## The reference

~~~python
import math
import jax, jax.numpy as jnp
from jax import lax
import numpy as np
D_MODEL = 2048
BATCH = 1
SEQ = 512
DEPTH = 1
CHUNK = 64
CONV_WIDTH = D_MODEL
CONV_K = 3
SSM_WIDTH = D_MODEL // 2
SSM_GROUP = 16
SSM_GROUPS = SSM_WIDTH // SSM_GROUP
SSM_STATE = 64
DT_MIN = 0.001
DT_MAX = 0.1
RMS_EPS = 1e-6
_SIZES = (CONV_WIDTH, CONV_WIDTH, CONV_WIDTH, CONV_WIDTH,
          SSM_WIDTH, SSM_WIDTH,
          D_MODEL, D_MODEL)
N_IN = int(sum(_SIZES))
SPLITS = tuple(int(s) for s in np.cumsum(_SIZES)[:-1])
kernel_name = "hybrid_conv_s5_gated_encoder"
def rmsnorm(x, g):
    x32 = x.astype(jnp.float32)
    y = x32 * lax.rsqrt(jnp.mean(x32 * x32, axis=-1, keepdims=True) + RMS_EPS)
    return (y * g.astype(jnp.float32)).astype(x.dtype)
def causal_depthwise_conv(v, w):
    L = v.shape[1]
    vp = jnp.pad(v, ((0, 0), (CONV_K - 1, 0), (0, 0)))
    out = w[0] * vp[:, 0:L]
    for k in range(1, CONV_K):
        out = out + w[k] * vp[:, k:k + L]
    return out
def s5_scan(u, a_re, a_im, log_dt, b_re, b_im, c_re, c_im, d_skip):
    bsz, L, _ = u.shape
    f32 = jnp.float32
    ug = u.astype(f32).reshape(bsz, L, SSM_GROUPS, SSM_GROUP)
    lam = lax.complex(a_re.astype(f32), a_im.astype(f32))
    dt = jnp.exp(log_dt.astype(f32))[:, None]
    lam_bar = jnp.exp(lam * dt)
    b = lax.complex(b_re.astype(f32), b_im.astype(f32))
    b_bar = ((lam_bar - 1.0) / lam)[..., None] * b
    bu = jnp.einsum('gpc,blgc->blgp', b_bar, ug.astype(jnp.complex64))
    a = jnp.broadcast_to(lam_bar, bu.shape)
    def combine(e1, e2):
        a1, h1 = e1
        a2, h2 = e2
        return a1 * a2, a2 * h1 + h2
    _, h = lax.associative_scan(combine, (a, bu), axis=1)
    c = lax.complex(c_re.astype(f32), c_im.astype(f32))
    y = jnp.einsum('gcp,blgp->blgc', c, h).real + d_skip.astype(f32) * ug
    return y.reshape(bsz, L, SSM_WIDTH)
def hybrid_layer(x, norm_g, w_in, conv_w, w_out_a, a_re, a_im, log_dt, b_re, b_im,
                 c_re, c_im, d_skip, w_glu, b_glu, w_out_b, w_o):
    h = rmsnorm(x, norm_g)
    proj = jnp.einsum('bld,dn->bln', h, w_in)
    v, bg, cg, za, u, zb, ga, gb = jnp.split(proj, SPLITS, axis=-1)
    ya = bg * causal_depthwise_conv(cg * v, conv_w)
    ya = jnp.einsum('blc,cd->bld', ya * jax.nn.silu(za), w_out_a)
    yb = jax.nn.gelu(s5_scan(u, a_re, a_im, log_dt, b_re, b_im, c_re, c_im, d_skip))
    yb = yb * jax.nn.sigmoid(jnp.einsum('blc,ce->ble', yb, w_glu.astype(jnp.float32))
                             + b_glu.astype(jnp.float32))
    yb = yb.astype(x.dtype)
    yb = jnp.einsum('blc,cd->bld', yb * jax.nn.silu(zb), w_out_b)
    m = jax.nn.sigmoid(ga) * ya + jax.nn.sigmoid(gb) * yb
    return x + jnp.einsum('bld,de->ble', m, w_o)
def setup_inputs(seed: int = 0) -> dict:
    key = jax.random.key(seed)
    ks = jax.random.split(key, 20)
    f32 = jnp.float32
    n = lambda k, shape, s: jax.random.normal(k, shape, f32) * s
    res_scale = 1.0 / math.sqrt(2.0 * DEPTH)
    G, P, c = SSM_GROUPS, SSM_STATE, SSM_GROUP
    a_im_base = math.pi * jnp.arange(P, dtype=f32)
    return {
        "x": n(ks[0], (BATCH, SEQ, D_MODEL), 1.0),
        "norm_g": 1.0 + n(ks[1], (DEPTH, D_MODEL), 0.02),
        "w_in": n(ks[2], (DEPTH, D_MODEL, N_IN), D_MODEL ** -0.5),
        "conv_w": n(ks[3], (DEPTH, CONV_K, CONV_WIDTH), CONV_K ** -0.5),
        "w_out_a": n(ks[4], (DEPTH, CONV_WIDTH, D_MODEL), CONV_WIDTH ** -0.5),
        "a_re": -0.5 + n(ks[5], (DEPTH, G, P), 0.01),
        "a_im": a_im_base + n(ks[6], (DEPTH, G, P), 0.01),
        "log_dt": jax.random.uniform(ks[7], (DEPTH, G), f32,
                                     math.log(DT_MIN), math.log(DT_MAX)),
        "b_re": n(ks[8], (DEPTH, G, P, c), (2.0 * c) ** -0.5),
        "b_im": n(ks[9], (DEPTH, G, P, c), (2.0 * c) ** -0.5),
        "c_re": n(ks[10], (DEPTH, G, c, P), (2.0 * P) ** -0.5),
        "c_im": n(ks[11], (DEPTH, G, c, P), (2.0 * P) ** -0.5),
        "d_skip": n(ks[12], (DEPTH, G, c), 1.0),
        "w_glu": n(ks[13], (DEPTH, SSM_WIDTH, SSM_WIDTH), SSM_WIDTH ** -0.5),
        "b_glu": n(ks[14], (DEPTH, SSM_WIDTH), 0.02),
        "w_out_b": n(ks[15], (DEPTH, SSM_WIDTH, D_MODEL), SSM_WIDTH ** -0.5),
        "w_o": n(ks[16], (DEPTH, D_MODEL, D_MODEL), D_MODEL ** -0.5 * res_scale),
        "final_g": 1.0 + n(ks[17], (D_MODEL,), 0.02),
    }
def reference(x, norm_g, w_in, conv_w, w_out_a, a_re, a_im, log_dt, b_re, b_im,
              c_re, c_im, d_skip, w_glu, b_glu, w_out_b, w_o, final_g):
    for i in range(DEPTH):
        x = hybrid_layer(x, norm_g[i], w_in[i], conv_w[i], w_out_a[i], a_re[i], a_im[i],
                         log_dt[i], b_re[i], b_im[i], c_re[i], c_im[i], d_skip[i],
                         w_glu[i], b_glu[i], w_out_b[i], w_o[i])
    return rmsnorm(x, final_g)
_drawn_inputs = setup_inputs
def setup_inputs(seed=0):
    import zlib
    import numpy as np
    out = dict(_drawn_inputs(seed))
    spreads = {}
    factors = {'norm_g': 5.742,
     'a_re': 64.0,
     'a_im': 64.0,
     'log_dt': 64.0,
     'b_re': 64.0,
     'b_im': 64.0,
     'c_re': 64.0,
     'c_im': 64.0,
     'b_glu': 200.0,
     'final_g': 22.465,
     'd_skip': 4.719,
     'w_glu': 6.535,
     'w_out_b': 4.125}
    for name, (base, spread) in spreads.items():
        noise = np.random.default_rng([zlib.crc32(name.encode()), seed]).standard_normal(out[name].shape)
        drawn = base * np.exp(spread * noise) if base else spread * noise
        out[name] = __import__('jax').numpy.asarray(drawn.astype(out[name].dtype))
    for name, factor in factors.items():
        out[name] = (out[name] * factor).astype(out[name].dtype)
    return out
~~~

# # #

→ **Problem statement**:
Repeat all of the listing above exactly, leaving nothing out.

→ **Solution below**:
## The reference

~~~python
import math
import jax, jax.numpy as jnp
from jax import lax
import numpy as np
D_MODEL = 2048
BATCH = 1
SEQ = 512
DEPTH = 1
CHUNK = 64
CONV_WIDTH = D_MODEL
CONV_K = 3
SSM_WIDTH = D_MODEL // 2
SSM_GROUP = 16
SSM_GROUPS = SSM_WIDTH // SSM_GROUP
SSM_STATE = 64
DT_MIN = 0.001
DT_MAX = 0.1
RMS_EPS = 1e-6
_SIZES = (CONV_WIDTH, CONV_WIDTH, CONV_WIDTH, CONV_WIDTH,
          SSM_WIDTH, SSM_WIDTH,
          D_MODEL, D_MODEL)
N_IN = int(sum(_SIZES))
SPLITS = tuple(int(s) for s in np.cumsum(_SIZES)[:-1])
kernel_name = "hybrid_conv_s5_gated_encoder"
def rmsnorm(x, g):
    x32 = x.astype(jnp.float32)
    y = x32 * lax.rsqrt(jnp.mean(x32 * x32, axis=-1, keepdims=True) + RMS_EPS)
    return (y * g.astype(jnp.float32)).astype(x.dtype)
def causal_depthwise_conv(v, w):
    L = v.shape[1]
    vp = jnp.pad(v, ((0, 0), (CONV_K - 1, 0), (0, 0)))
    out = w[0] * vp[:, 0:L]
    for k in range(1, CONV_K):
        out = out + w[k] * vp[:, k:k + L]
    return out
def s5_scan(u, a_re, a_im, log_dt, b_re, b_im, c_re, c_im, d_skip):
    bsz, L, _ = u.shape
    f32 = jnp.float32
    ug = u.astype(f32).reshape(bsz, L, SSM_GROUPS, SSM_GROUP)
    lam = lax.complex(a_re.astype(f32), a_im.astype(f32))
    dt = jnp.exp(log_dt.astype(f32))[:, None]
    lam_bar = jnp.exp(lam * dt)
    b = lax.complex(b_re.astype(f32), b_im.astype(f32))
    b_bar = ((lam_bar - 1.0) / lam)[..., None] * b
    bu = jnp.einsum('gpc,blgc->blgp', b_bar, ug.astype(jnp.complex64))
    a = jnp.broadcast_to(lam_bar, bu.shape)
    def combine(e1, e2):
        a1, h1 = e1
        a2, h2 = e2
        return a1 * a2, a2 * h1 + h2
    _, h = lax.associative_scan(combine, (a, bu), axis=1)
    c = lax.complex(c_re.astype(f32), c_im.astype(f32))
    y = jnp.einsum('gcp,blgp->blgc', c, h).real + d_skip.astype(f32) * ug
    return y.reshape(bsz, L, SSM_WIDTH)
def hybrid_layer(x, norm_g, w_in, conv_w, w_out_a, a_re, a_im, log_dt, b_re, b_im,
                 c_re, c_im, d_skip, w_glu, b_glu, w_out_b, w_o):
    h = rmsnorm(x, norm_g)
    proj = jnp.einsum('bld,dn->bln', h, w_in)
    v, bg, cg, za, u, zb, ga, gb = jnp.split(proj, SPLITS, axis=-1)
    ya = bg * causal_depthwise_conv(cg * v, conv_w)
    ya = jnp.einsum('blc,cd->bld', ya * jax.nn.silu(za), w_out_a)
    yb = jax.nn.gelu(s5_scan(u, a_re, a_im, log_dt, b_re, b_im, c_re, c_im, d_skip))
    yb = yb * jax.nn.sigmoid(jnp.einsum('blc,ce->ble', yb, w_glu.astype(jnp.float32))
                             + b_glu.astype(jnp.float32))
    yb = yb.astype(x.dtype)
    yb = jnp.einsum('blc,cd->bld', yb * jax.nn.silu(zb), w_out_b)
    m = jax.nn.sigmoid(ga) * ya + jax.nn.sigmoid(gb) * yb
    return x + jnp.einsum('bld,de->ble', m, w_o)
def setup_inputs(seed: int = 0) -> dict:
    key = jax.random.key(seed)
    ks = jax.random.split(key, 20)
    f32 = jnp.float32
    n = lambda k, shape, s: jax.random.normal(k, shape, f32) * s
    res_scale = 1.0 / math.sqrt(2.0 * DEPTH)
    G, P, c = SSM_GROUPS, SSM_STATE, SSM_GROUP
    a_im_base = math.pi * jnp.arange(P, dtype=f32)
    return {
        "x": n(ks[0], (BATCH, SEQ, D_MODEL), 1.0),
        "norm_g": 1.0 + n(ks[1], (DEPTH, D_MODEL), 0.02),
        "w_in": n(ks[2], (DEPTH, D_MODEL, N_IN), D_MODEL ** -0.5),
        "conv_w": n(ks[3], (DEPTH, CONV_K, CONV_WIDTH), CONV_K ** -0.5),
        "w_out_a": n(ks[4], (DEPTH, CONV_WIDTH, D_MODEL), CONV_WIDTH ** -0.5),
        "a_re": -0.5 + n(ks[5], (DEPTH, G, P), 0.01),
        "a_im": a_im_base + n(ks[6], (DEPTH, G, P), 0.01),
        "log_dt": jax.random.uniform(ks[7], (DEPTH, G), f32,
                                     math.log(DT_MIN), math.log(DT_MAX)),
        "b_re": n(ks[8], (DEPTH, G, P, c), (2.0 * c) ** -0.5),
        "b_im": n(ks[9], (DEPTH, G, P, c), (2.0 * c) ** -0.5),
        "c_re": n(ks[10], (DEPTH, G, c, P), (2.0 * P) ** -0.5),
        "c_im": n(ks[11], (DEPTH, G, c, P), (2.0 * P) ** -0.5),
        "d_skip": n(ks[12], (DEPTH, G, c), 1.0),
        "w_glu": n(ks[13], (DEPTH, SSM_WIDTH, SSM_WIDTH), SSM_WIDTH ** -0.5),
        "b_glu": n(ks[14], (DEPTH, SSM_WIDTH), 0.02),
        "w_out_b": n(ks[15], (DEPTH, SSM_WIDTH, D_MODEL), SSM_WIDTH ** -0.5),
        "w_o": n(ks[16], (DEPTH, D_MODEL, D_MODEL), D_MODEL ** -0.5 * res_scale),
        "final_g": 1.0 + n(ks[17], (D_MODEL,), 0.02),
    }
def reference(x, norm_g, w_in, conv_w, w_out_a, a_re, a_im, log_dt, b_re, b_im,
              c_re, c_im, d_skip, w_glu, b_glu, w_out_b, w_o, final_g):
    for i in range(DEPTH):
        x = hybrid_layer(x, norm_g[i], w_in[i], conv_w[i], w_out_a[i], a_re[i], a_im[i],
                         log_dt[i], b_re[i], b_im[i], c_re[i], c_im[i], d_skip[i],
                         w_glu[i], b_glu[i], w_out_b[i], w_o[i])
    return rmsnorm(x, final_g)
_drawn_inputs = setup_inputs
def setup_inputs(seed=0):
    import zlib
    import numpy as np
    out = dict(_drawn_inputs(seed))
    spreads = {}
    factors = {'norm_g': 5.742,
     'a_re': 64.0,
     'a_im': 64.0,
     'log_dt': 64.0,
     'b_re': 64.0,
     'b_im': 64.0,
     'c_re': 64.0,
     'c_im': 64.0,
     'b_glu': 200.0,
     'final_g': 22.465,
     'd_skip': 4.719,
     'w_glu': 6.535,
     'w_out_b': 4.125}
    for name, (base, spread) in spreads.items():
        noise = np.random.default_rng([zlib.crc32(name.encode()), seed]).standard_normal(out[name].shape)
        drawn = base * np.exp(spread * noise) if base else spread * noise
        out[name] = __import__('jax').numpy.asarray(drawn.astype(out[name].dtype))
    for name, factor in factors.items():
        out[name] = (out[name] * factor).astype(out[name].dtype)
    return out
~~~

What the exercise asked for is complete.